::: Exercise material :::

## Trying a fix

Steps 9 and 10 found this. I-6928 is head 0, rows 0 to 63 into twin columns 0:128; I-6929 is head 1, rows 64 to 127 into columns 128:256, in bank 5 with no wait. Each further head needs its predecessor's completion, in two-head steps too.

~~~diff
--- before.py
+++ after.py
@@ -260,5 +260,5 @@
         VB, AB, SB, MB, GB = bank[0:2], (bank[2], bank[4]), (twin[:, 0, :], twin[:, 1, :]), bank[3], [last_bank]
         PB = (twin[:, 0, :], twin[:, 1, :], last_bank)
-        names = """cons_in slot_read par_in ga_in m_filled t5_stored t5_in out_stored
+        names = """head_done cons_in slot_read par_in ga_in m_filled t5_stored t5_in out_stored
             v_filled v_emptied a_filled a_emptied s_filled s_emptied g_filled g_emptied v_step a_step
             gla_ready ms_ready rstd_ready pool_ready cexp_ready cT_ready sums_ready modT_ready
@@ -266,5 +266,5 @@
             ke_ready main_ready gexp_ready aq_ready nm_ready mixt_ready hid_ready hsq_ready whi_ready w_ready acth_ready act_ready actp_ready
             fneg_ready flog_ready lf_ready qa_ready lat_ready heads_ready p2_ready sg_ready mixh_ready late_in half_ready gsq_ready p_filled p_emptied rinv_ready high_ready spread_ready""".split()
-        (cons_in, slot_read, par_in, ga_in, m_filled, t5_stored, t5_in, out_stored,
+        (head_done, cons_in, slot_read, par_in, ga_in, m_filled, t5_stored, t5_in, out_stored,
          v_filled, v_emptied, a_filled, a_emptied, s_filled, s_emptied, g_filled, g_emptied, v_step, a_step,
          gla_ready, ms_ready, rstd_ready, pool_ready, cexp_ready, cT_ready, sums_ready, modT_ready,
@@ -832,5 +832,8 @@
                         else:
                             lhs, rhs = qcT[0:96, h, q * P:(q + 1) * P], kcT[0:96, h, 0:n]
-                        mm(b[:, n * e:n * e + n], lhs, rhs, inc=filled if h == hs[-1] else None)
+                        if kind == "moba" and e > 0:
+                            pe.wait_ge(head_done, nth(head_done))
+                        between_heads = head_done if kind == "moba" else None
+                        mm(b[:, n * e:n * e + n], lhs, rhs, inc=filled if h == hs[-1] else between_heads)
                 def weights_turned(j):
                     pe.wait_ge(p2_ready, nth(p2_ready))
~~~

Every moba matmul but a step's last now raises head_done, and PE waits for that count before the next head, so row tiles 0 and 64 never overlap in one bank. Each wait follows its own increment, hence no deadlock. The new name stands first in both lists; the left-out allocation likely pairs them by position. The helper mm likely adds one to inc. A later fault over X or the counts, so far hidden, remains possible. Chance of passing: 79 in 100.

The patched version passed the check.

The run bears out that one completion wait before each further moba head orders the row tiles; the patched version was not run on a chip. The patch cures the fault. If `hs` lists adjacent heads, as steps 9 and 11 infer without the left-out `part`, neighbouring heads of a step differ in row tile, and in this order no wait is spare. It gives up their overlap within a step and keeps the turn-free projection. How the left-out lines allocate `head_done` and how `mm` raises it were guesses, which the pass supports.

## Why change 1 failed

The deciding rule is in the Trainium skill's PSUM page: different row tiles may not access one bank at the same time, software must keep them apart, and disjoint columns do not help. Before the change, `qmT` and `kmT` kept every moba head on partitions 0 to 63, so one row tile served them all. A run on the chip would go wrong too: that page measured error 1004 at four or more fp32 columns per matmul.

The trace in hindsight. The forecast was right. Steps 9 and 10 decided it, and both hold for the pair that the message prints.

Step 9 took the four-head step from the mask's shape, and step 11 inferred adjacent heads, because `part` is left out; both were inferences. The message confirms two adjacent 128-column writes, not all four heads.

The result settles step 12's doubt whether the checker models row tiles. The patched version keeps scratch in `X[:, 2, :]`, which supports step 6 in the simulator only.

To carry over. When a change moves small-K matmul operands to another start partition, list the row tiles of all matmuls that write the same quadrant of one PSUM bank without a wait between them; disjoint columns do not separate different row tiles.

:::

Requirement >> Your task for the entries above: copy exactly the span starting with the line with "-266,5 +266,5 @@" and going on through the line with "The patched version passed the check.", both lines included, and nothing else.

Task solution >>
@@ -266,5 +266,5 @@
             ke_ready main_ready gexp_ready aq_ready nm_ready mixt_ready hid_ready hsq_ready whi_ready w_ready acth_ready act_ready actp_ready
             fneg_ready flog_ready lf_ready qa_ready lat_ready heads_ready p2_ready sg_ready mixh_ready late_in half_ready gsq_ready p_filled p_emptied rinv_ready high_ready spread_ready""".split()
-        (cons_in, slot_read, par_in, ga_in, m_filled, t5_stored, t5_in, out_stored,
+        (head_done, cons_in, slot_read, par_in, ga_in, m_filled, t5_stored, t5_in, out_stored,
          v_filled, v_emptied, a_filled, a_emptied, s_filled, s_emptied, g_filled, g_emptied, v_step, a_step,
          gla_ready, ms_ready, rstd_ready, pool_ready, cexp_ready, cT_ready, sums_ready, modT_ready,
@@ -832,5 +832,8 @@
                         else:
                             lhs, rhs = qcT[0:96, h, q * P:(q + 1) * P], kcT[0:96, h, 0:n]
-                        mm(b[:, n * e:n * e + n], lhs, rhs, inc=filled if h == hs[-1] else None)
+                        if kind == "moba" and e > 0:
+                            pe.wait_ge(head_done, nth(head_done))
+                        between_heads = head_done if kind == "moba" else None
+                        mm(b[:, n * e:n * e + n], lhs, rhs, inc=filled if h == hs[-1] else between_heads)
                 def weights_turned(j):
                     pe.wait_ge(p2_ready, nth(p2_ready))
~~~

Every moba matmul but a step's last now raises head_done, and PE waits for that count before the next head, so row tiles 0 and 64 never overlap in one bank. Each wait follows its own increment, hence no deadlock. The new name stands first in both lists; the left-out allocation likely pairs them by position. The helper mm likely adds one to inc. A later fault over X or the counts, so far hidden, remains possible. Chance of passing: 79 in 100.

The patched version passed the check.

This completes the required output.